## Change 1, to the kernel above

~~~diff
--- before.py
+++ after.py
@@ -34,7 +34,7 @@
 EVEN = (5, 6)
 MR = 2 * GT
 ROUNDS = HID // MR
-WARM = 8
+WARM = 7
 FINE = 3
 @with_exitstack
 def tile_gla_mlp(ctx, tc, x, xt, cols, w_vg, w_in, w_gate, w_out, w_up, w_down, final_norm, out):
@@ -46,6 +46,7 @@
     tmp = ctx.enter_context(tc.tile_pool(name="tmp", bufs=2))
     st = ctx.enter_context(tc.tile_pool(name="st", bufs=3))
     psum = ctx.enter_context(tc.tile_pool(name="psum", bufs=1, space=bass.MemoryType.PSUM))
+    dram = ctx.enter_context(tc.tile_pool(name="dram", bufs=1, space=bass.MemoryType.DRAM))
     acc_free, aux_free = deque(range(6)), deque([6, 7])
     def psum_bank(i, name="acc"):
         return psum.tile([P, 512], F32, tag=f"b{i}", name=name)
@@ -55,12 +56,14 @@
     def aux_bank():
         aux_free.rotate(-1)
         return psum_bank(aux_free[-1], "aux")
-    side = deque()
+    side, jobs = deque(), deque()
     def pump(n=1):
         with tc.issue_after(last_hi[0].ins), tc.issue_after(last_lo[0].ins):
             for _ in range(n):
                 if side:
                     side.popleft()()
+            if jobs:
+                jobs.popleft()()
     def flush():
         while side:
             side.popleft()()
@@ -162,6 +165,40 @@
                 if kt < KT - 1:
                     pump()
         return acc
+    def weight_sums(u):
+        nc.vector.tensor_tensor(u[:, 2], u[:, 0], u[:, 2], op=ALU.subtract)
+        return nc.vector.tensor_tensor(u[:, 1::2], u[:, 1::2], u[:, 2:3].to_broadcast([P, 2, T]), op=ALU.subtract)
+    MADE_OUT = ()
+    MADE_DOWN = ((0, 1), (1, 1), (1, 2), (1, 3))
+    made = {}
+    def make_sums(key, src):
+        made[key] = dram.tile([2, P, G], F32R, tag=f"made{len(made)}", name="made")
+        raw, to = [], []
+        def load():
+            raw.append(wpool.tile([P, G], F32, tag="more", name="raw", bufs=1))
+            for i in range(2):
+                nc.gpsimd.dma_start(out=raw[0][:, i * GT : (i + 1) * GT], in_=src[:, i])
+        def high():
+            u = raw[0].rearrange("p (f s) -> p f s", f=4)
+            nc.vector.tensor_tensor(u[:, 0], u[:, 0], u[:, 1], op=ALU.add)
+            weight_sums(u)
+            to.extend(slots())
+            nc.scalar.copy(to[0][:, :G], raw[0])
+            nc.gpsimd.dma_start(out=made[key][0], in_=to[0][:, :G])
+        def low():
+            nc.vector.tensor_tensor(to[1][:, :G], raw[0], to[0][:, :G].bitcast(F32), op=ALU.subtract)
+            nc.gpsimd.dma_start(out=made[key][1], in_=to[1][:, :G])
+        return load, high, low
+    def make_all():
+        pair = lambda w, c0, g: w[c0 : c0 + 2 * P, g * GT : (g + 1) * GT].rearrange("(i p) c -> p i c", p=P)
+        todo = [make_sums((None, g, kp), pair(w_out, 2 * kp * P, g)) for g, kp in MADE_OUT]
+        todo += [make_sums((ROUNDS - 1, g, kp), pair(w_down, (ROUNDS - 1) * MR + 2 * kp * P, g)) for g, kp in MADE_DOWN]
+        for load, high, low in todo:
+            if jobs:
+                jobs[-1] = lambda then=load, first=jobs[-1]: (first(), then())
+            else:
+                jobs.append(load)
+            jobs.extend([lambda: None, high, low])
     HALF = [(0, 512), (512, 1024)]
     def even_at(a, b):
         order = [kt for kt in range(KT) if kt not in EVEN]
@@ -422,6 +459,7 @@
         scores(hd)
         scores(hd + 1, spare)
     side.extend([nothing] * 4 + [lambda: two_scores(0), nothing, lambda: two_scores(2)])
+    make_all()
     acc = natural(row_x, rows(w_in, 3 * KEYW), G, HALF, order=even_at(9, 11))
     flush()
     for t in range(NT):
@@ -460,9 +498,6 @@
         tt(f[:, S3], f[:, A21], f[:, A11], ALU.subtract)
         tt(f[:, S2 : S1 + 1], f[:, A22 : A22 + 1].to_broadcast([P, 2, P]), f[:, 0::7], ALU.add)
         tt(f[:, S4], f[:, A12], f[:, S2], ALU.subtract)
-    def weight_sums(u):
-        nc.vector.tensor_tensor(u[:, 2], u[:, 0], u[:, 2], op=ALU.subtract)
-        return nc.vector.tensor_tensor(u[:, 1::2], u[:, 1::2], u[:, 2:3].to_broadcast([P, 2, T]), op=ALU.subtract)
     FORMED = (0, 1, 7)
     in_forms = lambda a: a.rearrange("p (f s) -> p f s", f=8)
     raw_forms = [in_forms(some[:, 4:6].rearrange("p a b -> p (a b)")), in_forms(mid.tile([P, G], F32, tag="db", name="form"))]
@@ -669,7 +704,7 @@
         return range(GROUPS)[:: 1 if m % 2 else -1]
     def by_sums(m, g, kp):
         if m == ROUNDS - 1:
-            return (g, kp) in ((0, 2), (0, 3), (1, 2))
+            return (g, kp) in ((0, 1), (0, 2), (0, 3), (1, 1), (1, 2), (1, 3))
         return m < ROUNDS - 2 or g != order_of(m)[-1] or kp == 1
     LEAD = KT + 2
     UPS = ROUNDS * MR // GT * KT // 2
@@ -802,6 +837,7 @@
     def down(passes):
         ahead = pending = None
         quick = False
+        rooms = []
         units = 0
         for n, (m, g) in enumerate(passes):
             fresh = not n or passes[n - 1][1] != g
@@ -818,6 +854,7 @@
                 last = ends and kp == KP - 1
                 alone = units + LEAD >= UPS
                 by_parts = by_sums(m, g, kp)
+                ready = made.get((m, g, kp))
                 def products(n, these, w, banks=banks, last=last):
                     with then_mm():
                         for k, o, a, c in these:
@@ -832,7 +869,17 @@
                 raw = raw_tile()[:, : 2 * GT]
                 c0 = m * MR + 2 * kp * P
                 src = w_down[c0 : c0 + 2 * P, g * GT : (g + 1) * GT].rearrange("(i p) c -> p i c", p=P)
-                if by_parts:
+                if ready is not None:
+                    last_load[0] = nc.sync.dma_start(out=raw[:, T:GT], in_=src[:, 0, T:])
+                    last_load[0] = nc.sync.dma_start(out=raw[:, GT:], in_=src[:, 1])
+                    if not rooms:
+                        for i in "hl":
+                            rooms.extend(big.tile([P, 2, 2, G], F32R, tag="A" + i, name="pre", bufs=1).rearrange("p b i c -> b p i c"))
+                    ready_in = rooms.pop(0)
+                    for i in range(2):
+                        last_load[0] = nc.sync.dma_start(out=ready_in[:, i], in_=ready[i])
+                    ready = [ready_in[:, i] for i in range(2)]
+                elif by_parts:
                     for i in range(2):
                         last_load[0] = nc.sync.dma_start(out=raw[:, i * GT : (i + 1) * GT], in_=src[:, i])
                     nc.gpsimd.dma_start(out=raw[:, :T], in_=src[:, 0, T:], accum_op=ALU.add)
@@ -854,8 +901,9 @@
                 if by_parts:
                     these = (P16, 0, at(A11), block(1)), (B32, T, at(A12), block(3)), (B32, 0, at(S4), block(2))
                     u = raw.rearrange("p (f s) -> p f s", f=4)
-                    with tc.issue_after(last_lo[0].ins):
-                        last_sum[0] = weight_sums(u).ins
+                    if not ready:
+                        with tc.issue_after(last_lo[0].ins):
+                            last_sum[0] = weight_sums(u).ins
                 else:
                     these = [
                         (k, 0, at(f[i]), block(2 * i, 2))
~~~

===============

All the lines above should appear again in the answer, exactly as written.

## Change 1, to the kernel above

~~~diff
--- before.py
+++ after.py
@@ -34,7 +34,7 @@
 EVEN = (5, 6)
 MR = 2 * GT
 ROUNDS = HID // MR
-WARM = 8
+WARM = 7
 FINE = 3
 @with_exitstack
 def tile_gla_mlp(ctx, tc, x, xt, cols, w_vg, w_in, w_gate, w_out, w_up, w_down, final_norm, out):
@@ -46,6 +46,7 @@
     tmp = ctx.enter_context(tc.tile_pool(name="tmp", bufs=2))
     st = ctx.enter_context(tc.tile_pool(name="st", bufs=3))
     psum = ctx.enter_context(tc.tile_pool(name="psum", bufs=1, space=bass.MemoryType.PSUM))
+    dram = ctx.enter_context(tc.tile_pool(name="dram", bufs=1, space=bass.MemoryType.DRAM))
     acc_free, aux_free = deque(range(6)), deque([6, 7])
     def psum_bank(i, name="acc"):
         return psum.tile([P, 512], F32, tag=f"b{i}", name=name)
@@ -55,12 +56,14 @@
     def aux_bank():
         aux_free.rotate(-1)
         return psum_bank(aux_free[-1], "aux")
-    side = deque()
+    side, jobs = deque(), deque()
     def pump(n=1):
         with tc.issue_after(last_hi[0].ins), tc.issue_after(last_lo[0].ins):
             for _ in range(n):
                 if side:
                     side.popleft()()
+            if jobs:
+                jobs.popleft()()
     def flush():
         while side:
             side.popleft()()
@@ -162,6 +165,40 @@
                 if kt < KT - 1:
                     pump()
         return acc
+    def weight_sums(u):
+        nc.vector.tensor_tensor(u[:, 2], u[:, 0], u[:, 2], op=ALU.subtract)
+        return nc.vector.tensor_tensor(u[:, 1::2], u[:, 1::2], u[:, 2:3].to_broadcast([P, 2, T]), op=ALU.subtract)
+    MADE_OUT = ()
+    MADE_DOWN = ((0, 1), (1, 1), (1, 2), (1, 3))
+    made = {}
+    def make_sums(key, src):
+        made[key] = dram.tile([2, P, G], F32R, tag=f"made{len(made)}", name="made")
+        raw, to = [], []
+        def load():
+            raw.append(wpool.tile([P, G], F32, tag="more", name="raw", bufs=1))
+            for i in range(2):
+                nc.gpsimd.dma_start(out=raw[0][:, i * GT : (i + 1) * GT], in_=src[:, i])
+        def high():
+            u = raw[0].rearrange("p (f s) -> p f s", f=4)
+            nc.vector.tensor_tensor(u[:, 0], u[:, 0], u[:, 1], op=ALU.add)
+            weight_sums(u)
+            to.extend(slots())
+            nc.scalar.copy(to[0][:, :G], raw[0])
+            nc.gpsimd.dma_start(out=made[key][0], in_=to[0][:, :G])
+        def low():
+            nc.vector.tensor_tensor(to[1][:, :G], raw[0], to[0][:, :G].bitcast(F32), op=ALU.subtract)
+            nc.gpsimd.dma_start(out=made[key][1], in_=to[1][:, :G])
+        return load, high, low
+    def make_all():
+        pair = lambda w, c0, g: w[c0 : c0 + 2 * P, g * GT : (g + 1) * GT].rearrange("(i p) c -> p i c", p=P)
+        todo = [make_sums((None, g, kp), pair(w_out, 2 * kp * P, g)) for g, kp in MADE_OUT]
+        todo += [make_sums((ROUNDS - 1, g, kp), pair(w_down, (ROUNDS - 1) * MR + 2 * kp * P, g)) for g, kp in MADE_DOWN]
+        for load, high, low in todo:
+            if jobs:
+                jobs[-1] = lambda then=load, first=jobs[-1]: (first(), then())
+            else:
+                jobs.append(load)
+            jobs.extend([lambda: None, high, low])
     HALF = [(0, 512), (512, 1024)]
     def even_at(a, b):
         order = [kt for kt in range(KT) if kt not in EVEN]
@@ -422,6 +459,7 @@
         scores(hd)
         scores(hd + 1, spare)
     side.extend([nothing] * 4 + [lambda: two_scores(0), nothing, lambda: two_scores(2)])
+    make_all()
     acc = natural(row_x, rows(w_in, 3 * KEYW), G, HALF, order=even_at(9, 11))
     flush()
     for t in range(NT):
@@ -460,9 +498,6 @@
         tt(f[:, S3], f[:, A21], f[:, A11], ALU.subtract)
         tt(f[:, S2 : S1 + 1], f[:, A22 : A22 + 1].to_broadcast([P, 2, P]), f[:, 0::7], ALU.add)
         tt(f[:, S4], f[:, A12], f[:, S2], ALU.subtract)
-    def weight_sums(u):
-        nc.vector.tensor_tensor(u[:, 2], u[:, 0], u[:, 2], op=ALU.subtract)
-        return nc.vector.tensor_tensor(u[:, 1::2], u[:, 1::2], u[:, 2:3].to_broadcast([P, 2, T]), op=ALU.subtract)
     FORMED = (0, 1, 7)
     in_forms = lambda a: a.rearrange("p (f s) -> p f s", f=8)
     raw_forms = [in_forms(some[:, 4:6].rearrange("p a b -> p (a b)")), in_forms(mid.tile([P, G], F32, tag="db", name="form"))]
@@ -669,7 +704,7 @@
         return range(GROUPS)[:: 1 if m % 2 else -1]
     def by_sums(m, g, kp):
         if m == ROUNDS - 1:
-            return (g, kp) in ((0, 2), (0, 3), (1, 2))
+            return (g, kp) in ((0, 1), (0, 2), (0, 3), (1, 1), (1, 2), (1, 3))
         return m < ROUNDS - 2 or g != order_of(m)[-1] or kp == 1
     LEAD = KT + 2
     UPS = ROUNDS * MR // GT * KT // 2
@@ -802,6 +837,7 @@
     def down(passes):
         ahead = pending = None
         quick = False
+        rooms = []
         units = 0
         for n, (m, g) in enumerate(passes):
             fresh = not n or passes[n - 1][1] != g
@@ -818,6 +854,7 @@
                 last = ends and kp == KP - 1
                 alone = units + LEAD >= UPS
                 by_parts = by_sums(m, g, kp)
+                ready = made.get((m, g, kp))
                 def products(n, these, w, banks=banks, last=last):
                     with then_mm():
                         for k, o, a, c in these:
@@ -832,7 +869,17 @@
                 raw = raw_tile()[:, : 2 * GT]
                 c0 = m * MR + 2 * kp * P
                 src = w_down[c0 : c0 + 2 * P, g * GT : (g + 1) * GT].rearrange("(i p) c -> p i c", p=P)
-                if by_parts:
+                if ready is not None:
+                    last_load[0] = nc.sync.dma_start(out=raw[:, T:GT], in_=src[:, 0, T:])
+                    last_load[0] = nc.sync.dma_start(out=raw[:, GT:], in_=src[:, 1])
+                    if not rooms:
+                        for i in "hl":
+                            rooms.extend(big.tile([P, 2, 2, G], F32R, tag="A" + i, name="pre", bufs=1).rearrange("p b i c -> b p i c"))
+                    ready_in = rooms.pop(0)
+                    for i in range(2):
+                        last_load[0] = nc.sync.dma_start(out=ready_in[:, i], in_=ready[i])
+                    ready = [ready_in[:, i] for i in range(2)]
+                elif by_parts:
                     for i in range(2):
                         last_load[0] = nc.sync.dma_start(out=raw[:, i * GT : (i + 1) * GT], in_=src[:, i])
                     nc.gpsimd.dma_start(out=raw[:, :T], in_=src[:, 0, T:], accum_op=ALU.add)
@@ -854,8 +901,9 @@
                 if by_parts:
                     these = (P16, 0, at(A11), block(1)), (B32, T, at(A12), block(3)), (B32, 0, at(S4), block(2))
                     u = raw.rearrange("p (f s) -> p f s", f=4)
-                    with tc.issue_after(last_lo[0].ins):
-                        last_sum[0] = weight_sums(u).ins
+                    if not ready:
+                        with tc.issue_after(last_lo[0].ins):
+                            last_sum[0] = weight_sums(u).ins
                 else:
                     these = [
                         (k, 0, at(f[i]), block(2 * i, 2))
~~~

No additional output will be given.